(Dataset records)
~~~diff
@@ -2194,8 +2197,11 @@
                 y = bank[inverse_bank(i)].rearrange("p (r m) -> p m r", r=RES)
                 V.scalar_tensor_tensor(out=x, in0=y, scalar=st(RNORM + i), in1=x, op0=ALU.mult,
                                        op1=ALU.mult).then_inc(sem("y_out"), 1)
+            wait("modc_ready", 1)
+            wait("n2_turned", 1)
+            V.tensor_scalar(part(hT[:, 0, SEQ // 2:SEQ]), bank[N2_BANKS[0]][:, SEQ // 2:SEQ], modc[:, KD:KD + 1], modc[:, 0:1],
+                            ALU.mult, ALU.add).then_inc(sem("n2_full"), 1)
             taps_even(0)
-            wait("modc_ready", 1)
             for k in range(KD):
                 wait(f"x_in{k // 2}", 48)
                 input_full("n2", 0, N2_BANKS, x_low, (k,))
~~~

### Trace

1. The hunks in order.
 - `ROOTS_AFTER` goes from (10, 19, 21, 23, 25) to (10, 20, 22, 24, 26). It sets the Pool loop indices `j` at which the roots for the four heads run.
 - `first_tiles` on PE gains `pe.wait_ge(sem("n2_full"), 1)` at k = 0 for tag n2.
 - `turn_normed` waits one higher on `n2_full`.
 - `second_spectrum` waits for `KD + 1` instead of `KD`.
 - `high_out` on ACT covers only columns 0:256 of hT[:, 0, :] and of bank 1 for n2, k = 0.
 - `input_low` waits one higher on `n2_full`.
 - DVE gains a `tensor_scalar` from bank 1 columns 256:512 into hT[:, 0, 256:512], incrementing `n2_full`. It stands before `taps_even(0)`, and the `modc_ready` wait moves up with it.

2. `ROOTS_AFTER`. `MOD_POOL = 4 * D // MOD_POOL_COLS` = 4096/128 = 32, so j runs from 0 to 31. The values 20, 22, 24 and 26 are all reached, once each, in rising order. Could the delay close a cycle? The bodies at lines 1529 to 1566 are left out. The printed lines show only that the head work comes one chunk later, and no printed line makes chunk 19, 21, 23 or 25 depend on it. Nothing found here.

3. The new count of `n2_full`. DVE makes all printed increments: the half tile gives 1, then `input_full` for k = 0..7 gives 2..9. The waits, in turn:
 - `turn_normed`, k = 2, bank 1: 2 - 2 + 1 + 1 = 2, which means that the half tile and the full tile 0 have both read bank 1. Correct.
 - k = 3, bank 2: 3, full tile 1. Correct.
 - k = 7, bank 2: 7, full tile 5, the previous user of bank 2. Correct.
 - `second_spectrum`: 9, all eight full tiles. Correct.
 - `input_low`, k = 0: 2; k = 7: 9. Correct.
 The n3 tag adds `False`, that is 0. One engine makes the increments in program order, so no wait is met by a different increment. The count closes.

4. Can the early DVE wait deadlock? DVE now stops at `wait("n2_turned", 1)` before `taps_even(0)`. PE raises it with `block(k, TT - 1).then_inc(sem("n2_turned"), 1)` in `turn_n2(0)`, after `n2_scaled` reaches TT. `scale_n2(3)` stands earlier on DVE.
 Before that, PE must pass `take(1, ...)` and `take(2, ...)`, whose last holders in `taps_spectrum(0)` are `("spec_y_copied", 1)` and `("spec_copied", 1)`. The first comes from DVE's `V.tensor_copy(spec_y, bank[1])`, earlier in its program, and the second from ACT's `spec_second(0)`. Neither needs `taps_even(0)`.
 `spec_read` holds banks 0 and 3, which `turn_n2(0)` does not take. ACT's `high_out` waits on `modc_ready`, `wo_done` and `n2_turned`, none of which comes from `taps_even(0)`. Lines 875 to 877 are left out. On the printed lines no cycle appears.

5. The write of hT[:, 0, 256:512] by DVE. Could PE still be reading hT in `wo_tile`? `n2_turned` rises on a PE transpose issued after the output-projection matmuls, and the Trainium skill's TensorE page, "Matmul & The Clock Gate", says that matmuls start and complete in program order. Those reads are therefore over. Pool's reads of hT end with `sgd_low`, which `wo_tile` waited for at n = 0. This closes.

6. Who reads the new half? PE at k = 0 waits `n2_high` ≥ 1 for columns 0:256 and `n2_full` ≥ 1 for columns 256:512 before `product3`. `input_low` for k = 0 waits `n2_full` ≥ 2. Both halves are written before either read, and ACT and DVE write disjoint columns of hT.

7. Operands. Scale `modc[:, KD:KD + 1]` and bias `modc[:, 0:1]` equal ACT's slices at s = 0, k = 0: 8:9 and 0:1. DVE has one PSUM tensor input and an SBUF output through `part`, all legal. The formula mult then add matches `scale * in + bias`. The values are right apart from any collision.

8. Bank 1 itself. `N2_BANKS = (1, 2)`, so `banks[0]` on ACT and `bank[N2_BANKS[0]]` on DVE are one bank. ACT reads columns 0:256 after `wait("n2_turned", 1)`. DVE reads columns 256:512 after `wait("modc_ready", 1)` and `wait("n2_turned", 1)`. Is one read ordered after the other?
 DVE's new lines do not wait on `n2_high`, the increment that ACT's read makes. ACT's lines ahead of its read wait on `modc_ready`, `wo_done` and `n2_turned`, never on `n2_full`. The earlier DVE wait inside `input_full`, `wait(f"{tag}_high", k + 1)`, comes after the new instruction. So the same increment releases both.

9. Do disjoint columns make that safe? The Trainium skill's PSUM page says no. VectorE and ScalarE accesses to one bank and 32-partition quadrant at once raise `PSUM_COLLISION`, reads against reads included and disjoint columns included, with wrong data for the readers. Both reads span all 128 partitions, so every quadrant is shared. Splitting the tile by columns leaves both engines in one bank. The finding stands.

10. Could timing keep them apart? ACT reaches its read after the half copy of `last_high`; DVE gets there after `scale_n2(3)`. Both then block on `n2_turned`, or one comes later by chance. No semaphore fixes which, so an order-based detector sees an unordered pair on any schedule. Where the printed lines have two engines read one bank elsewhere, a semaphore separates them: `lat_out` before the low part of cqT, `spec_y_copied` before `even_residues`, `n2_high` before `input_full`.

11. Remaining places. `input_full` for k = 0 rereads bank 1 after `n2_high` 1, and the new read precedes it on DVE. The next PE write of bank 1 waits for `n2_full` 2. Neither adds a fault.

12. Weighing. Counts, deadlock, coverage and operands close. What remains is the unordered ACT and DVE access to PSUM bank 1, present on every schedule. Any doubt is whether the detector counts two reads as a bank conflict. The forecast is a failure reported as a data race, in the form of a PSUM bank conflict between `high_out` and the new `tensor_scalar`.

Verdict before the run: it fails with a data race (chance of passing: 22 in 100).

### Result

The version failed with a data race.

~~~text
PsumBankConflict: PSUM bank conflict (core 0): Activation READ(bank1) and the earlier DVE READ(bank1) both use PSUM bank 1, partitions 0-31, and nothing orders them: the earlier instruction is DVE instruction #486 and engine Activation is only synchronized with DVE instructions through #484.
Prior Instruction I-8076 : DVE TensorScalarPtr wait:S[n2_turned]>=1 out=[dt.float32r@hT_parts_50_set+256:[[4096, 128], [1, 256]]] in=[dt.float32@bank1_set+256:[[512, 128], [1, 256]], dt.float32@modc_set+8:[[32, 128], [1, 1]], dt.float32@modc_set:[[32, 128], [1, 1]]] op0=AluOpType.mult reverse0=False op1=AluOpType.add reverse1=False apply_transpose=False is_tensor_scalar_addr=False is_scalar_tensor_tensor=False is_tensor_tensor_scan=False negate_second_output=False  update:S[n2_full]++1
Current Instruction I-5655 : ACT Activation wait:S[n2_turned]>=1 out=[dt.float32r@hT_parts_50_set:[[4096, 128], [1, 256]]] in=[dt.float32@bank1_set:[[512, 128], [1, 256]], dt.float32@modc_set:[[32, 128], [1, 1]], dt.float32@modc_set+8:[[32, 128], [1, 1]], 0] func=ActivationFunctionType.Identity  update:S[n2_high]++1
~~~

- **What needs to be done**: Out of the entries above, write out only the lines between the line holding "The version failed with a data race." and the line holding "Prior Instruction I-8076", inclusive, each exactly as given.

- **Task response**:
The version failed with a data race.

~~~text
PsumBankConflict: PSUM bank conflict (core 0): Activation READ(bank1) and the earlier DVE READ(bank1) both use PSUM bank 1, partitions 0-31, and nothing orders them: the earlier instruction is DVE instruction #486 and engine Activation is only synchronized with DVE instructions through #484.
Prior Instruction I-8076 : DVE TensorScalarPtr wait:S[n2_turned]>=1 out=[dt.float32r@hT_parts_50_set+256:[[4096, 128], [1, 256]]] in=[dt.float32@bank1_set+256:[[512, 128], [1, 256]], dt.float32@modc_set+8:[[32, 128], [1, 1]], dt.float32@modc_set:[[32, 128], [1, 1]]] op0=AluOpType.mult reverse0=False op1=AluOpType.add reverse1=False apply_transpose=False is_tensor_scalar_addr=False is_scalar_tensor_tensor=False is_tensor_tensor_scan=False negate_second_output=False  update:S[n2_full]++1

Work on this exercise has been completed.